Problem details. In the material below, find each line holding the string "skill" and copy it.

Records provided.
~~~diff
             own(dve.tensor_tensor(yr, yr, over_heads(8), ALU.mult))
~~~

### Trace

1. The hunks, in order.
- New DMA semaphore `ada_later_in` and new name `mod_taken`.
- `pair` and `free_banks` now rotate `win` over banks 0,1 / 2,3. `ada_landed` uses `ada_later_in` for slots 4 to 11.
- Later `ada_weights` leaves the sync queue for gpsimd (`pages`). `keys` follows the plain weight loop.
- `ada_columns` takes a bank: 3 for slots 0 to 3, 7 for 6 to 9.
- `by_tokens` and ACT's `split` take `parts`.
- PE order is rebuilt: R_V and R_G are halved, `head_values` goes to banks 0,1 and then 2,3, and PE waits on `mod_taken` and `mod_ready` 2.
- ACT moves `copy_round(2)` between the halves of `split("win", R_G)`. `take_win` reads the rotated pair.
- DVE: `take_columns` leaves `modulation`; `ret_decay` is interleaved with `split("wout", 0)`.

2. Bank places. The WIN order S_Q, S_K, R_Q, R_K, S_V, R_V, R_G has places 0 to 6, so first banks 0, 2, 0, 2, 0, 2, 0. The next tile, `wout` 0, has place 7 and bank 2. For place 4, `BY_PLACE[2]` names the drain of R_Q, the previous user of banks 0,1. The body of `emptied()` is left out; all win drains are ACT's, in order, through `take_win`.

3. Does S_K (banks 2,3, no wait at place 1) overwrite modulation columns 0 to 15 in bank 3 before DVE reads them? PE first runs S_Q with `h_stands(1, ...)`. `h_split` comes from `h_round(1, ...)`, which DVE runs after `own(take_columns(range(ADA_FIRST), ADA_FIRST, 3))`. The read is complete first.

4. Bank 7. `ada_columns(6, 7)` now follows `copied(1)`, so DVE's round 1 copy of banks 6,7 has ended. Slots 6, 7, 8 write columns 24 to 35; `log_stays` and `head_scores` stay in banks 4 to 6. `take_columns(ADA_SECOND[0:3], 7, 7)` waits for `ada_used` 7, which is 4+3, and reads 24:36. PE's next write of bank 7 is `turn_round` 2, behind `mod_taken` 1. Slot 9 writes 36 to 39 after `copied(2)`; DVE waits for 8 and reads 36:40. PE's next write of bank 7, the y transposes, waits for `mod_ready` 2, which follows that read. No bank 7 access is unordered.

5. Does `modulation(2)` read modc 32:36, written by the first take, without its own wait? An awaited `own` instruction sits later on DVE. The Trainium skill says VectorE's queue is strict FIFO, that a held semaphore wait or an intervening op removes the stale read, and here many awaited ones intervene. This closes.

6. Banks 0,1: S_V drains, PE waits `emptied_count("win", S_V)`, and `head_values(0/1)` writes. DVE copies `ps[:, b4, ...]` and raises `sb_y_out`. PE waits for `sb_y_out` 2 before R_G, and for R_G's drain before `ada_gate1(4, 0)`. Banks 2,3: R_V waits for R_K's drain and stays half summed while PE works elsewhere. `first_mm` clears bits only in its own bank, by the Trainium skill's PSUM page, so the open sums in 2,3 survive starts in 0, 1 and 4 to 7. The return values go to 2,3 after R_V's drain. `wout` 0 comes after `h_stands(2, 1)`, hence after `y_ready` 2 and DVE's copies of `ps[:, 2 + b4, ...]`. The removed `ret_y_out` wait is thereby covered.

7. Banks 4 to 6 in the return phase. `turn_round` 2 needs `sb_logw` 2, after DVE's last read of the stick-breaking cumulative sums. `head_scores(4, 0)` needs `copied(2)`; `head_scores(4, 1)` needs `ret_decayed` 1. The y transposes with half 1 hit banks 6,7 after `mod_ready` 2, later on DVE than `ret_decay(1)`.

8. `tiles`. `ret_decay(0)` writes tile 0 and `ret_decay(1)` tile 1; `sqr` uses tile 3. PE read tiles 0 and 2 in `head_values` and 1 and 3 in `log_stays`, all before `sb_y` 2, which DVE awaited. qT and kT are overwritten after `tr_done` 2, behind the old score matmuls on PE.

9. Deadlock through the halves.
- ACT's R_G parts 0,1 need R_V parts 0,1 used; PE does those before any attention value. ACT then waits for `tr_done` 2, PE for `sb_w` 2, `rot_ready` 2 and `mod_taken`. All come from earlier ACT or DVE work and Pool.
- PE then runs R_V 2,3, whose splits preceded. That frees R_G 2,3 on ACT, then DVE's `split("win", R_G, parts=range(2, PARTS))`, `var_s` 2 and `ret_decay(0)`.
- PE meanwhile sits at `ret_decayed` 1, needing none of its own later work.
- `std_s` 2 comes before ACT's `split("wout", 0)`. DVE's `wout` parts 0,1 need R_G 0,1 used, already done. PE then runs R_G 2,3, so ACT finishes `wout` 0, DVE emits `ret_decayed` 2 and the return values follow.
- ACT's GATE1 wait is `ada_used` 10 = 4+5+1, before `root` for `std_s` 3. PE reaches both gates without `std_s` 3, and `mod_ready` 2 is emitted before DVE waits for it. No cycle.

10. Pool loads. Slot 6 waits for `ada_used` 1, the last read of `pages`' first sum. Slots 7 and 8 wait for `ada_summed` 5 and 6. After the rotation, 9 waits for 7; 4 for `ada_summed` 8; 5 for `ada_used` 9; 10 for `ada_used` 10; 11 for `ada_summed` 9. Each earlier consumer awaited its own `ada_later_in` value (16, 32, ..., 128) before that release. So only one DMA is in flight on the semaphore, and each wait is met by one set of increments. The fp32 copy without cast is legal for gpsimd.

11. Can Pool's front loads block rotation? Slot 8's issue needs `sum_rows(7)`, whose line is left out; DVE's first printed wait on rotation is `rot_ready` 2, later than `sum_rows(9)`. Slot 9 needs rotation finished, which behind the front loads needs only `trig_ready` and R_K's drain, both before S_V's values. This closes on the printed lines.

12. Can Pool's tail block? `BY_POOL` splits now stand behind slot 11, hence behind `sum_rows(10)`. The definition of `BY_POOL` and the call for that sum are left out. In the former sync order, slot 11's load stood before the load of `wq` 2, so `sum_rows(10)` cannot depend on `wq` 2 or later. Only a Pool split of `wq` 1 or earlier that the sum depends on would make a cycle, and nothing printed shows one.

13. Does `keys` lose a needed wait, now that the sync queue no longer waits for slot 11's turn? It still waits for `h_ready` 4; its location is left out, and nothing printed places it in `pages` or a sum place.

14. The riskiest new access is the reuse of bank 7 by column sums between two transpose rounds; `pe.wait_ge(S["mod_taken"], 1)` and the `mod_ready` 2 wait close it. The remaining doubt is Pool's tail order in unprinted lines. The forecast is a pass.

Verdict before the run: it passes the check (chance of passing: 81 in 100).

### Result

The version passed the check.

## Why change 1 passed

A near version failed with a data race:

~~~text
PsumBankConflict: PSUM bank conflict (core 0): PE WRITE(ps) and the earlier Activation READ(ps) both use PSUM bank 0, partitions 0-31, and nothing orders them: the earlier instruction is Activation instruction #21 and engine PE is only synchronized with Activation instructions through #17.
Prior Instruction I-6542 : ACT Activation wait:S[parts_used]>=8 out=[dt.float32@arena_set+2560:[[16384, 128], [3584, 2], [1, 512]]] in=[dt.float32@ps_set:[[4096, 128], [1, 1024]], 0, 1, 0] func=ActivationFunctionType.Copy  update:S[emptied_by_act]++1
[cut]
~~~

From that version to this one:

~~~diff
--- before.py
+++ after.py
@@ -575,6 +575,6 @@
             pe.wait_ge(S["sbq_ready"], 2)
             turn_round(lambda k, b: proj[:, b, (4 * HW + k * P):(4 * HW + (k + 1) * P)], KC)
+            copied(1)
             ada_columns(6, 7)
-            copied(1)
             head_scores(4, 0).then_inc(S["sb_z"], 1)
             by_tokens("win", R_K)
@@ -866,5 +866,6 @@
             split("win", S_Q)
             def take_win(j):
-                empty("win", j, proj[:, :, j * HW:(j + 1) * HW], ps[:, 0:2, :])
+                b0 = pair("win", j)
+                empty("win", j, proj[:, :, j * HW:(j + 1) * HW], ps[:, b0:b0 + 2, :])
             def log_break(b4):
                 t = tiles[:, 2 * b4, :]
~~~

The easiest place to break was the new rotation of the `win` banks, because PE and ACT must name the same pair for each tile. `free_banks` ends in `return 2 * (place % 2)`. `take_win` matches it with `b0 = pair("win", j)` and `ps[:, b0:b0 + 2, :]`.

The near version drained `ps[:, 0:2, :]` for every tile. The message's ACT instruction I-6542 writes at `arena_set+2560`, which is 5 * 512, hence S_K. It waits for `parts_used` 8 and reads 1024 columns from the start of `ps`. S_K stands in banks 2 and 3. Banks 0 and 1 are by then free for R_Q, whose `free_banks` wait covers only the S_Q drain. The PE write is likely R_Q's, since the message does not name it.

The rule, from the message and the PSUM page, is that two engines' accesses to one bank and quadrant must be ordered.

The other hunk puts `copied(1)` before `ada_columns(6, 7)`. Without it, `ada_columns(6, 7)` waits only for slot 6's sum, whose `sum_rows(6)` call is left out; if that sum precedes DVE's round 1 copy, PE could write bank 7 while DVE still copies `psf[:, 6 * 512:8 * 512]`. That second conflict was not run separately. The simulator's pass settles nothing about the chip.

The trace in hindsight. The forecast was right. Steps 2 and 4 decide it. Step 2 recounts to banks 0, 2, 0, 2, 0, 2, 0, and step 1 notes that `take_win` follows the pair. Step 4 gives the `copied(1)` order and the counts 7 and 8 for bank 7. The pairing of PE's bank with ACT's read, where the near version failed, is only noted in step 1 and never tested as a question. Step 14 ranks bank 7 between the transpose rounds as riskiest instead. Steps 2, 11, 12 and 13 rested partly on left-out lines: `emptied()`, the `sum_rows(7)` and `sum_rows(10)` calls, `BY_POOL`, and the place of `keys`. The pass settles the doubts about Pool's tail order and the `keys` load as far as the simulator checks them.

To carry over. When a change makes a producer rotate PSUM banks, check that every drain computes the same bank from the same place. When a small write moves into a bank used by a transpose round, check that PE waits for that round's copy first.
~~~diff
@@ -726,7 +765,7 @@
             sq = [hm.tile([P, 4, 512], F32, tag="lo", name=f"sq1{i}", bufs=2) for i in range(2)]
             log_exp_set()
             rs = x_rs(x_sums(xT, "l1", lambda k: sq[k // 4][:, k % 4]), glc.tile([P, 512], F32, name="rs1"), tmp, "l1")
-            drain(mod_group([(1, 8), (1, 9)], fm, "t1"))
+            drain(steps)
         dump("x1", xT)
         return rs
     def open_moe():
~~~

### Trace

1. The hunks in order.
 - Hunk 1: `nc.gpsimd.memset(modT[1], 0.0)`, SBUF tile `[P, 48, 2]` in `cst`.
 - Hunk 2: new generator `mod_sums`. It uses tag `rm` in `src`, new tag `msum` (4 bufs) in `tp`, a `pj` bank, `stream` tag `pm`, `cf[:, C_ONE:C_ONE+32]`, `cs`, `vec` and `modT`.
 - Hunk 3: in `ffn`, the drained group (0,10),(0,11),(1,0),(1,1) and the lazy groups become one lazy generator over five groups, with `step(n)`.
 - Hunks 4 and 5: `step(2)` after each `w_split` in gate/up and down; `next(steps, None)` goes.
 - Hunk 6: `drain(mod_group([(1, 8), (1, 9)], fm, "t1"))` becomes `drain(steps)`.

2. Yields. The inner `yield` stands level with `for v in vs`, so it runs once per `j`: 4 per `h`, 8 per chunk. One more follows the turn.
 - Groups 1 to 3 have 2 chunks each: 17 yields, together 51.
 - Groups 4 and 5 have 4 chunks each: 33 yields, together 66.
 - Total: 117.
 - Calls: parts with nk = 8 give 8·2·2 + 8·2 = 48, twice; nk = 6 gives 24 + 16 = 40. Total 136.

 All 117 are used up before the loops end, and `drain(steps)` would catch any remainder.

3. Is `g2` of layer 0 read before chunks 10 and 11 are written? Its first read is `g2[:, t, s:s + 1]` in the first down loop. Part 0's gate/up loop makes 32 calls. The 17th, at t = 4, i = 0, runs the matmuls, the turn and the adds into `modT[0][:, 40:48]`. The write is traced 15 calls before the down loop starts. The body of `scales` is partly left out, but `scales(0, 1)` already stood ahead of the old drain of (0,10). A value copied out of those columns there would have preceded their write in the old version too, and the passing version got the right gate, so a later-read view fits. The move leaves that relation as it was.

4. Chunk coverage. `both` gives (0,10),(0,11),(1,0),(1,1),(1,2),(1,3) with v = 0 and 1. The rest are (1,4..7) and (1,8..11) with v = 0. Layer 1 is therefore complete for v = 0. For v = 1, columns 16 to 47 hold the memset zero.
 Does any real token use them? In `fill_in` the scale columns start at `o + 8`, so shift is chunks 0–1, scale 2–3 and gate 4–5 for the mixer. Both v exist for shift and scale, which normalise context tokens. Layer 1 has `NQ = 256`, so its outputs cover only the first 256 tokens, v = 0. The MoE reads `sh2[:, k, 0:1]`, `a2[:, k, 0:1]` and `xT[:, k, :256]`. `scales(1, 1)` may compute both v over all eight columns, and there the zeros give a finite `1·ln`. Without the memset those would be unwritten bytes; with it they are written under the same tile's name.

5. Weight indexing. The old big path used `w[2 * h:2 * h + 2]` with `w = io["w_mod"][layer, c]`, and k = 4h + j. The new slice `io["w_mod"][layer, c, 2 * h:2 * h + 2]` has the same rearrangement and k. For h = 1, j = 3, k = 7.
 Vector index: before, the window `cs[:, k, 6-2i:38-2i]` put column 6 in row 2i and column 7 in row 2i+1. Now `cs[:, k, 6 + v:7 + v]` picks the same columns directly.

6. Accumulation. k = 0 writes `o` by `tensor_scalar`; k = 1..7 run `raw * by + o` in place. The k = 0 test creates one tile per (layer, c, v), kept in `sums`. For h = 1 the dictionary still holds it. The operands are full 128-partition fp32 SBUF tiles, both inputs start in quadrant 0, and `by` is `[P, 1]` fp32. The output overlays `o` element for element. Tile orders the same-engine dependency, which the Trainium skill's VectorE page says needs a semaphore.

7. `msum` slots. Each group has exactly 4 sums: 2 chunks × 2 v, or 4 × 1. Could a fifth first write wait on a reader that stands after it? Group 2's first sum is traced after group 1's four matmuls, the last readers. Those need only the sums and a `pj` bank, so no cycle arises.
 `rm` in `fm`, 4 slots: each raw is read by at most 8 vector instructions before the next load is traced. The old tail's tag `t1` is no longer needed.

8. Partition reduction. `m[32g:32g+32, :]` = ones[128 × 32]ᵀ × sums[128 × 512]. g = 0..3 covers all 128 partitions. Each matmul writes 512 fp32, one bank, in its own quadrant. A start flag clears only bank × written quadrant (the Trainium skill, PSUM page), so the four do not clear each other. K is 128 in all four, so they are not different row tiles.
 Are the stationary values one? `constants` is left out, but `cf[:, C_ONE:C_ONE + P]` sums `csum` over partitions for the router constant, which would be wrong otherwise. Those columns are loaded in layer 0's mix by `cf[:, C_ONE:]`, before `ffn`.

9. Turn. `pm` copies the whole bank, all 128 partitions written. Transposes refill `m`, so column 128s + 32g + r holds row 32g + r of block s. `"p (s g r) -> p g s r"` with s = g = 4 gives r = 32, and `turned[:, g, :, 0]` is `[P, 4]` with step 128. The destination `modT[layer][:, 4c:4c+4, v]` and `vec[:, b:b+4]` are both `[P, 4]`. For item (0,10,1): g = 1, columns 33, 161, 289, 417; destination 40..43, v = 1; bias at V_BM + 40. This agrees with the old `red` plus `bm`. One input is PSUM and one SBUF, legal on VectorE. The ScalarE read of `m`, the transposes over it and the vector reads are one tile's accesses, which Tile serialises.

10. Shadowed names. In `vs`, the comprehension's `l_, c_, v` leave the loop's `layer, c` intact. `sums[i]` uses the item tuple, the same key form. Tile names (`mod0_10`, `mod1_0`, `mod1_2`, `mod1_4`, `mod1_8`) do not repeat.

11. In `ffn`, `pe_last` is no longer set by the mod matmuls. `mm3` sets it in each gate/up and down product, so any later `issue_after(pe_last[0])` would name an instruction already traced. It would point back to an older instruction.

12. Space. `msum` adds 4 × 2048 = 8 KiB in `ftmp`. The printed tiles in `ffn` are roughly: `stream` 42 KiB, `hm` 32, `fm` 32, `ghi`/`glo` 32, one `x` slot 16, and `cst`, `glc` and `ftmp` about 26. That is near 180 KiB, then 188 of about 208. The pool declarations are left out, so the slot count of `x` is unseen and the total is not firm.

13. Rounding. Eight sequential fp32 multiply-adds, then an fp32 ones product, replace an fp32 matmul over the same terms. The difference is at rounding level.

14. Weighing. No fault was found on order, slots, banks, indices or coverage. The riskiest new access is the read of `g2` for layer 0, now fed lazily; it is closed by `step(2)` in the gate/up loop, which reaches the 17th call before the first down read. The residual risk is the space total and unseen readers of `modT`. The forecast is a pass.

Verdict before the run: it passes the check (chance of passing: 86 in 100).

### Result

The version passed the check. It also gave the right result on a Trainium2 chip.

Result of this exercise.
5. Does `modulation(2)` read modc 32:36, written by the first take, without its own wait? An awaited `own` instruction sits later on DVE. The Trainium skill says VectorE's queue is strict FIFO, that a held semaphore wait or an intervening op removes the stale read, and here many awaited ones intervene. This closes.
6. Banks 0,1: S_V drains, PE waits `emptied_count("win", S_V)`, and `head_values(0/1)` writes. DVE copies `ps[:, b4, ...]` and raises `sb_y_out`. PE waits for `sb_y_out` 2 before R_G, and for R_G's drain before `ada_gate1(4, 0)`. Banks 2,3: R_V waits for R_K's drain and stays half summed while PE works elsewhere. `first_mm` clears bits only in its own bank, by the Trainium skill's PSUM page, so the open sums in 2,3 survive starts in 0, 1 and 4 to 7. The return values go to 2,3 after R_V's drain. `wout` 0 comes after `h_stands(2, 1)`, hence after `y_ready` 2 and DVE's copies of `ps[:, 2 + b4, ...]`. The removed `ret_y_out` wait is thereby covered.
6. Accumulation. k = 0 writes `o` by `tensor_scalar`; k = 1..7 run `raw * by + o` in place. The k = 0 test creates one tile per (layer, c, v), kept in `sums`. For h = 1 the dictionary still holds it. The operands are full 128-partition fp32 SBUF tiles, both inputs start in quadrant 0, and `by` is `[P, 1]` fp32. The output overlays `o` element for element. Tile orders the same-engine dependency, which the Trainium skill's VectorE page says needs a semaphore.
8. Partition reduction. `m[32g:32g+32, :]` = ones[128 × 32]ᵀ × sums[128 × 512]. g = 0..3 covers all 128 partitions. Each matmul writes 512 fp32, one bank, in its own quadrant. A start flag clears only bank × written quadrant (the Trainium skill, PSUM page), so the four do not clear each other. K is 128 in all four, so they are not different row tiles.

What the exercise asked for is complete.